**Supplied records:**
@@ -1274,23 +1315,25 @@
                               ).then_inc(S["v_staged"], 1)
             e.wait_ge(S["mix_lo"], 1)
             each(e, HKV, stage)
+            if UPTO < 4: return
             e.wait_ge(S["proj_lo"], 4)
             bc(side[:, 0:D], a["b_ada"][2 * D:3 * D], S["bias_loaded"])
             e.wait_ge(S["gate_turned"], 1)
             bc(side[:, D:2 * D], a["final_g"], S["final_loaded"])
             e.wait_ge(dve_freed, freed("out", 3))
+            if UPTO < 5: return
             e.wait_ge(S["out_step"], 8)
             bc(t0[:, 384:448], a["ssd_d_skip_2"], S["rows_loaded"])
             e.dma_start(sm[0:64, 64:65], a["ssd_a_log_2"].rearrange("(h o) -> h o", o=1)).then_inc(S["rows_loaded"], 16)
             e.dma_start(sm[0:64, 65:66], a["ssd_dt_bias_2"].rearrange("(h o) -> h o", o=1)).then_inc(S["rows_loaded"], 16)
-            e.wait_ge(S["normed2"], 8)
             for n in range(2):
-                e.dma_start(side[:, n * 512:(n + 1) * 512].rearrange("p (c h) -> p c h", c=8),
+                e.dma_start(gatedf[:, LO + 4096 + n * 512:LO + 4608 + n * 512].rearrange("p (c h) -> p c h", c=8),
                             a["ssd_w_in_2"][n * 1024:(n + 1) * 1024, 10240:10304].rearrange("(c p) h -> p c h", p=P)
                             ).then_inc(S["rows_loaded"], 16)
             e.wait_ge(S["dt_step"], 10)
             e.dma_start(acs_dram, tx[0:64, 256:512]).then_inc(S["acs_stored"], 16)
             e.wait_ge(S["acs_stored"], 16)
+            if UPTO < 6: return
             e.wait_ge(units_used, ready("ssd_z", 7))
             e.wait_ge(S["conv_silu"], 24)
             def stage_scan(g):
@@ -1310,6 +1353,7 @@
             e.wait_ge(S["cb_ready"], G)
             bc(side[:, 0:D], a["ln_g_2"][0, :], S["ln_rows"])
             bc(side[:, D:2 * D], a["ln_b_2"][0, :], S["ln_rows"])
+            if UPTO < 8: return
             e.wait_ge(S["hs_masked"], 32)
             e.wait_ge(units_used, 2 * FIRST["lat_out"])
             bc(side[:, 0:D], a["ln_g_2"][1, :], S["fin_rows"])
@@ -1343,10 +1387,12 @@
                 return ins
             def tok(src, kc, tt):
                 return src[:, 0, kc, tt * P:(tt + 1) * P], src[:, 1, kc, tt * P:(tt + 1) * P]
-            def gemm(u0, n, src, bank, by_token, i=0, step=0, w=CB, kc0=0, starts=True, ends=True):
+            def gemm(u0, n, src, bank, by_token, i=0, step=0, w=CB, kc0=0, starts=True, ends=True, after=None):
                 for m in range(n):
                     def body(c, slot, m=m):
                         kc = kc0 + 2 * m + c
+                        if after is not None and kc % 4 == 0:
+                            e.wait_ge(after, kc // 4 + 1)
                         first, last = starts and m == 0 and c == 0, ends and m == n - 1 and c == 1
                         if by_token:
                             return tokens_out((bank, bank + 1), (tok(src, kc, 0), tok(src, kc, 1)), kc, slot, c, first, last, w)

* * *

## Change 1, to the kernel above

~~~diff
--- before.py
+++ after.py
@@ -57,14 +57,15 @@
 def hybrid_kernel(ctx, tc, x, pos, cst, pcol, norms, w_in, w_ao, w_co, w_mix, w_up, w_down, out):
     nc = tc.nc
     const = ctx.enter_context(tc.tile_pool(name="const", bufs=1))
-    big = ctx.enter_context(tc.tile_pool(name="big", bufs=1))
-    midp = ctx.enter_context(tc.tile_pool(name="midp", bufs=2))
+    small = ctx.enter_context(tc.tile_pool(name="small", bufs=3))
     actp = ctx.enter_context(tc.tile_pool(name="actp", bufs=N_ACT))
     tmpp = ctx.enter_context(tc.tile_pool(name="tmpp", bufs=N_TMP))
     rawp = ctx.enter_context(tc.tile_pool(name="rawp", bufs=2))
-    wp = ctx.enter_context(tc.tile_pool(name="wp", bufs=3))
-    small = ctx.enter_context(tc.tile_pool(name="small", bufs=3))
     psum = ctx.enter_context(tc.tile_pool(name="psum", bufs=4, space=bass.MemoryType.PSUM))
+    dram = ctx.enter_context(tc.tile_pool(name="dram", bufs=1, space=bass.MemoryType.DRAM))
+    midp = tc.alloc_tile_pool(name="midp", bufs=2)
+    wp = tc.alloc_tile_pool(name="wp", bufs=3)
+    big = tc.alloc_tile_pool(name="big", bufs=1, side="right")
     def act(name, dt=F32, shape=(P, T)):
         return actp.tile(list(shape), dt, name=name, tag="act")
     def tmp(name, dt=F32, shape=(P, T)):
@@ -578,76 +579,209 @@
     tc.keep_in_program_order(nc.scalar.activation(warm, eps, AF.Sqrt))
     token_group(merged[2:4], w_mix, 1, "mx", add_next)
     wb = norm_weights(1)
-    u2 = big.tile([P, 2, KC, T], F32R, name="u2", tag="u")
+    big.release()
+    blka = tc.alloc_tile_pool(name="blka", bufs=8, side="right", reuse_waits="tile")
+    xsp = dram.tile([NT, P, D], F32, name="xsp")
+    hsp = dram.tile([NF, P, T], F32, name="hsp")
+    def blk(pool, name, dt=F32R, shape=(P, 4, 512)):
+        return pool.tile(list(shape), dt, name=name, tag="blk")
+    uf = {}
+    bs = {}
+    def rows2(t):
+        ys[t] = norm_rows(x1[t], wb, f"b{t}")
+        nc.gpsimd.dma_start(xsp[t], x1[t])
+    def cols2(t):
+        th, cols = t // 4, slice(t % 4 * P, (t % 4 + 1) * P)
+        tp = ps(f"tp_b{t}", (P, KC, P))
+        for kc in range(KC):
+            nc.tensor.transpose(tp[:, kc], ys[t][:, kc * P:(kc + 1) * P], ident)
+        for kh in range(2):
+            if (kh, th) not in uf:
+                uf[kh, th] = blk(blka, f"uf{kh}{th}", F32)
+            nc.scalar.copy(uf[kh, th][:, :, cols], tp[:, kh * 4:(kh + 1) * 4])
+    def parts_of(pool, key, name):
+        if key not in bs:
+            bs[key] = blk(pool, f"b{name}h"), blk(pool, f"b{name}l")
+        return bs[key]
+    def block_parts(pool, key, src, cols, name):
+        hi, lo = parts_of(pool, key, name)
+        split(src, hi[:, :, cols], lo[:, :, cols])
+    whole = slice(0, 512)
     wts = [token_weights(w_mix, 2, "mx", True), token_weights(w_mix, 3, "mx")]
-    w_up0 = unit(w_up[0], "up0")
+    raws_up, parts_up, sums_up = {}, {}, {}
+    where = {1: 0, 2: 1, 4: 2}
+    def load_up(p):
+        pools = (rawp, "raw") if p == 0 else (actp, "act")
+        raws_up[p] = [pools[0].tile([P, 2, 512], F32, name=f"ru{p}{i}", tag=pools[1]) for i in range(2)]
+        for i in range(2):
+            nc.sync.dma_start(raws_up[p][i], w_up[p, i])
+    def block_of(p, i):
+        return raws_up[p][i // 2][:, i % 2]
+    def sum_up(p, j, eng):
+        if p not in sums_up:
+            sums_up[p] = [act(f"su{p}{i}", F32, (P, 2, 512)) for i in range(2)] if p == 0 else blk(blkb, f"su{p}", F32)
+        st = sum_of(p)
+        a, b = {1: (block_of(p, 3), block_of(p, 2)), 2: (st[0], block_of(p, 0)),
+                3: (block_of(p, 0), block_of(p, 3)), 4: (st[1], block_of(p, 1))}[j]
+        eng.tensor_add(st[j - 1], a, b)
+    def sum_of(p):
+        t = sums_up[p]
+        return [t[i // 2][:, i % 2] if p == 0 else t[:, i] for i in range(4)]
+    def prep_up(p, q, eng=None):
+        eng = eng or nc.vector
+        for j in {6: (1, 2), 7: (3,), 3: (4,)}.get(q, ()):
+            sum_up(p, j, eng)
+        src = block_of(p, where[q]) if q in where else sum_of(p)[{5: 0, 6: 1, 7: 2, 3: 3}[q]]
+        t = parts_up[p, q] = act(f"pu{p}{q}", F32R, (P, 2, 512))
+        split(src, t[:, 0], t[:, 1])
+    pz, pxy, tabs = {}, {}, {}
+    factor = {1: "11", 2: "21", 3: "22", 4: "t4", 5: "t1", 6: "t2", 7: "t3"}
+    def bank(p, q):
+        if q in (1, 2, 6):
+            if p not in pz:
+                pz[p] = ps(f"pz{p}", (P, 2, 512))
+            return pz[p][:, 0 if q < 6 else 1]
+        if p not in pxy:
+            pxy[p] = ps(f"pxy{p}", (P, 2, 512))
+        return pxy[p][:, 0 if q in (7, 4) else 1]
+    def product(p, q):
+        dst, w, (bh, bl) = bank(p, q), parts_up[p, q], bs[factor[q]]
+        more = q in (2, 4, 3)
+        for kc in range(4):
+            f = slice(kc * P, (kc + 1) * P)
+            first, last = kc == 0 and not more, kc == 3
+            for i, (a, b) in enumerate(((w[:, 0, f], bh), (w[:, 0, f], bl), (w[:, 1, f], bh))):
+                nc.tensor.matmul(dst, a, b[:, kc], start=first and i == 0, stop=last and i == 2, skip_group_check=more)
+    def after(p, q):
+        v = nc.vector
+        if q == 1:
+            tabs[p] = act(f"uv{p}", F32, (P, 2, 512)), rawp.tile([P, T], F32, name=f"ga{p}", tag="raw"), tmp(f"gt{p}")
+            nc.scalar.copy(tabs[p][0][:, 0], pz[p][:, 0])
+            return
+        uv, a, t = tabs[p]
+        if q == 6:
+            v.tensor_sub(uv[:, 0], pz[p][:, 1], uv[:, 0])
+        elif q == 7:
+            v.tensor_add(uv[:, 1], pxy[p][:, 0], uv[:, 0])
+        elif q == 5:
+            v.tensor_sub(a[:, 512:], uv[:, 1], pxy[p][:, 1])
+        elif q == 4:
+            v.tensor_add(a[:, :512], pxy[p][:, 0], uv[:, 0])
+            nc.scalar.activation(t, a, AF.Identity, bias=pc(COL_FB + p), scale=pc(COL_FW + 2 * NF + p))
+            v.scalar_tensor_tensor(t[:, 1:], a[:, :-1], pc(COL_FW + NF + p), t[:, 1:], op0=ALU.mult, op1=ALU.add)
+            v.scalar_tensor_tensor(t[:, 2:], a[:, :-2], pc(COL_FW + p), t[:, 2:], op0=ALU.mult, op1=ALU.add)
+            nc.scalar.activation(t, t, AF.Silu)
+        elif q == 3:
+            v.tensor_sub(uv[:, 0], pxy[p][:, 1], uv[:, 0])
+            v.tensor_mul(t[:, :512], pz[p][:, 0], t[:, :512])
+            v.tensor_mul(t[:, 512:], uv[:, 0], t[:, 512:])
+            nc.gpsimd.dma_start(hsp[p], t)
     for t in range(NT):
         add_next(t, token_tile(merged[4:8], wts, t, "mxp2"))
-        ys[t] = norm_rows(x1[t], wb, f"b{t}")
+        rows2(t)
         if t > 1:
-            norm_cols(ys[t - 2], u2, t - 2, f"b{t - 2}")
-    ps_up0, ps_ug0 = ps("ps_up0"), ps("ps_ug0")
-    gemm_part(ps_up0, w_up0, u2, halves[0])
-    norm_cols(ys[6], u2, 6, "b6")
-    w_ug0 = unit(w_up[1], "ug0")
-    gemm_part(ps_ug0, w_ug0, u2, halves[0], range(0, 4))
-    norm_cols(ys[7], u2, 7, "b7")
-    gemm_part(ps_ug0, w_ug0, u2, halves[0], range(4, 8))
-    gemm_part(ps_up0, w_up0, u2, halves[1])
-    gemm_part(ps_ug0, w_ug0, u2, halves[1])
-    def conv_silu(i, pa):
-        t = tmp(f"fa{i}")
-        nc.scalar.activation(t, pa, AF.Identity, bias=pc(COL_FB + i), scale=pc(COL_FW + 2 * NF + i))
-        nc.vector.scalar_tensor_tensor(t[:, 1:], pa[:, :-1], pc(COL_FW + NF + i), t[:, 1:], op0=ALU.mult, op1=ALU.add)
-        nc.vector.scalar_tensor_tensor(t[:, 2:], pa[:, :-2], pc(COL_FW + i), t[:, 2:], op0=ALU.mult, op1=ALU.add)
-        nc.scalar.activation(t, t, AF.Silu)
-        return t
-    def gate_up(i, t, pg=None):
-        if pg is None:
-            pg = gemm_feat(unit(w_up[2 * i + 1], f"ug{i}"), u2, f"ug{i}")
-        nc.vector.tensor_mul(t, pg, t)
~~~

**Work to be completed:**
In the entries above, copy each line that contains the string "gpsimd".

**The answer:**
+        nc.gpsimd.dma_start(xsp[t], x1[t])
+            nc.gpsimd.dma_start(hsp[p], t)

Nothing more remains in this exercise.